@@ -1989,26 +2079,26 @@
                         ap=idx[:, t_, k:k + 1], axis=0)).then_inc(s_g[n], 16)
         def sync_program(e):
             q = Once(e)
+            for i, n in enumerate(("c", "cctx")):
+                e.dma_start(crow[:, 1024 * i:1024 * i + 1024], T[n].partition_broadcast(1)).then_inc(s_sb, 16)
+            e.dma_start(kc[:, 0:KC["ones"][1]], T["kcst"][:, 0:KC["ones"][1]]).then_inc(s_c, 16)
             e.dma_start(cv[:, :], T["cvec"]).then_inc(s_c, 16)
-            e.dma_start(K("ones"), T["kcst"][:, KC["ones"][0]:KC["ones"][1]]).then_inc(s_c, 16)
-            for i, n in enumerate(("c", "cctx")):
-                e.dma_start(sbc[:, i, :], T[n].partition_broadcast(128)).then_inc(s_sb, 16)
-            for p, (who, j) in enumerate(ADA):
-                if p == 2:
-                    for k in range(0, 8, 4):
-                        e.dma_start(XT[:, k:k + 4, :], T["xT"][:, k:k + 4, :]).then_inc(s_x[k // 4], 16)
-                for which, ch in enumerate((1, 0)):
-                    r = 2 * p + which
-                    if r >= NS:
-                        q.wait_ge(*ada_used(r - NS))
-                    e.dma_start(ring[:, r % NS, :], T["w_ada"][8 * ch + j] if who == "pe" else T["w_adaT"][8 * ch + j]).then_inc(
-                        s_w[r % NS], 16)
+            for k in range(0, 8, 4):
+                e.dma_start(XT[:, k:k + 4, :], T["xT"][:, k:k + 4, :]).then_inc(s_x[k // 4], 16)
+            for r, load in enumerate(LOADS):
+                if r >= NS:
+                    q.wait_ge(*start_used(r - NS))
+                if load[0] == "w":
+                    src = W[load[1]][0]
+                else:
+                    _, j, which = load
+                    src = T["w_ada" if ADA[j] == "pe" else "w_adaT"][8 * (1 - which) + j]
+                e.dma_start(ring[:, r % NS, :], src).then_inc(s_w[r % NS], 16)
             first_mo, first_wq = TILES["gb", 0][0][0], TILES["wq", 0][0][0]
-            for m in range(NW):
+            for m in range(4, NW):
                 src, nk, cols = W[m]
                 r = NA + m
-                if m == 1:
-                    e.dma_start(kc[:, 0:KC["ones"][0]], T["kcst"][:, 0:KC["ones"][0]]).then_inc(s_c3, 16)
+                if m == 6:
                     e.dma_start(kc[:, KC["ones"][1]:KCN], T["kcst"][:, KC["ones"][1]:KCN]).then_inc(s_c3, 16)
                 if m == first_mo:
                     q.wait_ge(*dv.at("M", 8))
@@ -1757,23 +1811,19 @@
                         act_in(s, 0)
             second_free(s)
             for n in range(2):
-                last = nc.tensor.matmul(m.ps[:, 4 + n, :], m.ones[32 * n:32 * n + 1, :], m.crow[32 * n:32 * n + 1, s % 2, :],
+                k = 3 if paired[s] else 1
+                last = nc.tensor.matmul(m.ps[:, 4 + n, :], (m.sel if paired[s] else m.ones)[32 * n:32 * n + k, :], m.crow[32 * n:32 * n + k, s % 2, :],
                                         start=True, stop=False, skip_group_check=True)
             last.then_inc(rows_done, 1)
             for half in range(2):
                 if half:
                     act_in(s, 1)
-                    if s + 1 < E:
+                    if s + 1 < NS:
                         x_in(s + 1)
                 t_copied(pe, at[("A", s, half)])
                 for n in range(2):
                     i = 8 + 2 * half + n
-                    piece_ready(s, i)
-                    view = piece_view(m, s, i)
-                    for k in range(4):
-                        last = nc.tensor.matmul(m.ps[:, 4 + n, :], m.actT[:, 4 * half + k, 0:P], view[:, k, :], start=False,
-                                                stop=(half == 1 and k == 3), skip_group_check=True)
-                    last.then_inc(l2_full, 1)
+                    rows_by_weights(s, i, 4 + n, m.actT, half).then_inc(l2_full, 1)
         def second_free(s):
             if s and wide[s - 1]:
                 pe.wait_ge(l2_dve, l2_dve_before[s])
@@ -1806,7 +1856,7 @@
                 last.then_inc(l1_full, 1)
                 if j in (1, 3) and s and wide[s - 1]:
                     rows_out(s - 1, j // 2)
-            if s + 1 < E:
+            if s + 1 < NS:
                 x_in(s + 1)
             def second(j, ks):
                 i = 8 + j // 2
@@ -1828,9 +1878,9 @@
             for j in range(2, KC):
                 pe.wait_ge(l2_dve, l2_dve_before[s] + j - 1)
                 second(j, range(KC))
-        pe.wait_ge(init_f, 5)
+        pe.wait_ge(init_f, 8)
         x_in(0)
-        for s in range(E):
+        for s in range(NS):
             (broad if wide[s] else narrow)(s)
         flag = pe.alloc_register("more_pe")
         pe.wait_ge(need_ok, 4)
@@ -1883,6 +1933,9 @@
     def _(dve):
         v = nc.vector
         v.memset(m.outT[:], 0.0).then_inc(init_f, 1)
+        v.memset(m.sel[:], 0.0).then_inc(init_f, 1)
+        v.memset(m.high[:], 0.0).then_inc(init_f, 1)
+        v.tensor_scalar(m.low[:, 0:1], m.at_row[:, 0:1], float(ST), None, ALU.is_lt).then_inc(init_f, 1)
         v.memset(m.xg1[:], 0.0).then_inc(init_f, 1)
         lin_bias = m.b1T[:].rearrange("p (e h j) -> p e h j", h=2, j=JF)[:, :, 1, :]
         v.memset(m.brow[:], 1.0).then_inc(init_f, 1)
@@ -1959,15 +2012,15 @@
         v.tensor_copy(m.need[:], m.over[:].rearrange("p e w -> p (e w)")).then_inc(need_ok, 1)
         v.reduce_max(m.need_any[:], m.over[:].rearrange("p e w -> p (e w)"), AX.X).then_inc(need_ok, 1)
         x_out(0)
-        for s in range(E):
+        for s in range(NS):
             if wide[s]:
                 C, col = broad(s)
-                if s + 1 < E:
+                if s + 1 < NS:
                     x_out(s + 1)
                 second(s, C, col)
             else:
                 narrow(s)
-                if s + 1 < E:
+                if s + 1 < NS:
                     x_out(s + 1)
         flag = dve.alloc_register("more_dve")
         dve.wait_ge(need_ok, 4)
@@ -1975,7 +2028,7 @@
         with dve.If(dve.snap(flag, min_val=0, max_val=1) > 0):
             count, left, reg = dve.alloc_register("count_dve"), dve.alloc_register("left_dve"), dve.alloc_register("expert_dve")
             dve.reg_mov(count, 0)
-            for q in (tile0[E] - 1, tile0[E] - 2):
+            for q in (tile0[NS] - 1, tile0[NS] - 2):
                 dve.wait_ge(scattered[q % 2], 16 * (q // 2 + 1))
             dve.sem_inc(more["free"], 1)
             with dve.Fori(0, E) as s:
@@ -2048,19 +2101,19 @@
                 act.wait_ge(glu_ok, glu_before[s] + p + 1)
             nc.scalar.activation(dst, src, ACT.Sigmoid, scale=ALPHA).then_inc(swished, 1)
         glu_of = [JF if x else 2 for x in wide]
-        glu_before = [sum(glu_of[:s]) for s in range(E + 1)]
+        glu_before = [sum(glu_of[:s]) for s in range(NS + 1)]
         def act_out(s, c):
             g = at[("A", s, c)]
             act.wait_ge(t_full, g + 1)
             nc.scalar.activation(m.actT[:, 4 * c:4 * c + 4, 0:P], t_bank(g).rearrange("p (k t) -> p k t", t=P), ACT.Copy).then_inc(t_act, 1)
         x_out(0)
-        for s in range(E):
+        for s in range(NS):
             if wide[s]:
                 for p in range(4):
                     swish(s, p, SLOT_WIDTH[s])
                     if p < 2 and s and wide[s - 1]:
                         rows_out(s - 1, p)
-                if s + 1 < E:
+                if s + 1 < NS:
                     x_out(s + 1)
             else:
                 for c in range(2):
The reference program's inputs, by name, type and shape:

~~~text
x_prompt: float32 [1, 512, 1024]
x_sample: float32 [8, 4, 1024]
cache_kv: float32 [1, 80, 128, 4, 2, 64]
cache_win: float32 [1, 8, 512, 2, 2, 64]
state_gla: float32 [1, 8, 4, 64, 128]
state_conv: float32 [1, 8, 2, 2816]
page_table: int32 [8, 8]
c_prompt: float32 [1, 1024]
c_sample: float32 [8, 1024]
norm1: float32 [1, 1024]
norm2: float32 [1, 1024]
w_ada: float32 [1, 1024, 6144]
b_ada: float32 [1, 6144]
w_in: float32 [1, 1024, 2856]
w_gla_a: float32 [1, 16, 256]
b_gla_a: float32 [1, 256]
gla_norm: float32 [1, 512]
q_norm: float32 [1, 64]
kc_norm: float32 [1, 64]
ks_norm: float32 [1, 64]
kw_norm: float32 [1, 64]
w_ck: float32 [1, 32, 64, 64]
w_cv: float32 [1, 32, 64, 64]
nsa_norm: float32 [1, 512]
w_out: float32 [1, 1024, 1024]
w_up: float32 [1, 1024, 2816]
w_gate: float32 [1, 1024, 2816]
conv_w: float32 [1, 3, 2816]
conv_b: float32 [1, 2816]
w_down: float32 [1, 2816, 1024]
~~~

--

Write only the number of lines in the entries where the string "load" occurs.

● **Exercise response**
4